> [Task description]: Please copy, with no word changed, only the run of lines that opens with the line containing "-867,7 +897,7 @@" and closes with the last line below.

[Items listed in a dataset]
● ● ● ● ● ● ●
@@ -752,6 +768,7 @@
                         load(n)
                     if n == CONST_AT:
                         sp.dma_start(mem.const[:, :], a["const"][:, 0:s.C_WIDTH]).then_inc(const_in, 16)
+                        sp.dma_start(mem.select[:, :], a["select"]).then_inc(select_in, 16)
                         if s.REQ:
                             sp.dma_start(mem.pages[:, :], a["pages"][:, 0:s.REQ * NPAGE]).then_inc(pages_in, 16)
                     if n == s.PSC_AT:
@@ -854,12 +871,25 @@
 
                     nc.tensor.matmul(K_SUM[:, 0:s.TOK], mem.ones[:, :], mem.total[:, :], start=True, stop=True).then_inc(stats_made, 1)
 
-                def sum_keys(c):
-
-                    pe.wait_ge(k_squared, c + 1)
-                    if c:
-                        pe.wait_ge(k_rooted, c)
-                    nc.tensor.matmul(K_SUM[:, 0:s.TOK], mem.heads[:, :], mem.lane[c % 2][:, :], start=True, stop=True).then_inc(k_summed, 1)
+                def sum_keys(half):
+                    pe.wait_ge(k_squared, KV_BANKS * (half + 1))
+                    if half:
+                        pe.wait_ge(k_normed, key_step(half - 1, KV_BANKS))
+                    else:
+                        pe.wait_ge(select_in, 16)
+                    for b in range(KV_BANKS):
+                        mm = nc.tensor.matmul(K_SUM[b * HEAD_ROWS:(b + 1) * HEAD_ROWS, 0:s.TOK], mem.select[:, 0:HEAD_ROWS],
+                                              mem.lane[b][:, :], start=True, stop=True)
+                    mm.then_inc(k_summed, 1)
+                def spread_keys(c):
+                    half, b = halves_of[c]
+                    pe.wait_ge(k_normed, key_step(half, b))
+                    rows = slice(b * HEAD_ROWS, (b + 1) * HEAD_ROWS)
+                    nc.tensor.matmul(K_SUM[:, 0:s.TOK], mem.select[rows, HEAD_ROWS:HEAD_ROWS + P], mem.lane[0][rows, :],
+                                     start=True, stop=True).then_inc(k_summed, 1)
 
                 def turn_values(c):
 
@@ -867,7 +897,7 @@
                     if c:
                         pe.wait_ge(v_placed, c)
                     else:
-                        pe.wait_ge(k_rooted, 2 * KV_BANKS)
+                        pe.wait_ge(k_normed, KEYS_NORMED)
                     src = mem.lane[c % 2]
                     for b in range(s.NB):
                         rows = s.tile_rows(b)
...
● ● ● ● ● ● ●
> [Task result]:
@@ -867,7 +897,7 @@
                     if c:
                         pe.wait_ge(v_placed, c)
                     else:
-                        pe.wait_ge(k_rooted, 2 * KV_BANKS)
+                        pe.wait_ge(k_normed, KEYS_NORMED)
                     src = mem.lane[c % 2]
                     for b in range(s.NB):
                         rows = s.tile_rows(b)
...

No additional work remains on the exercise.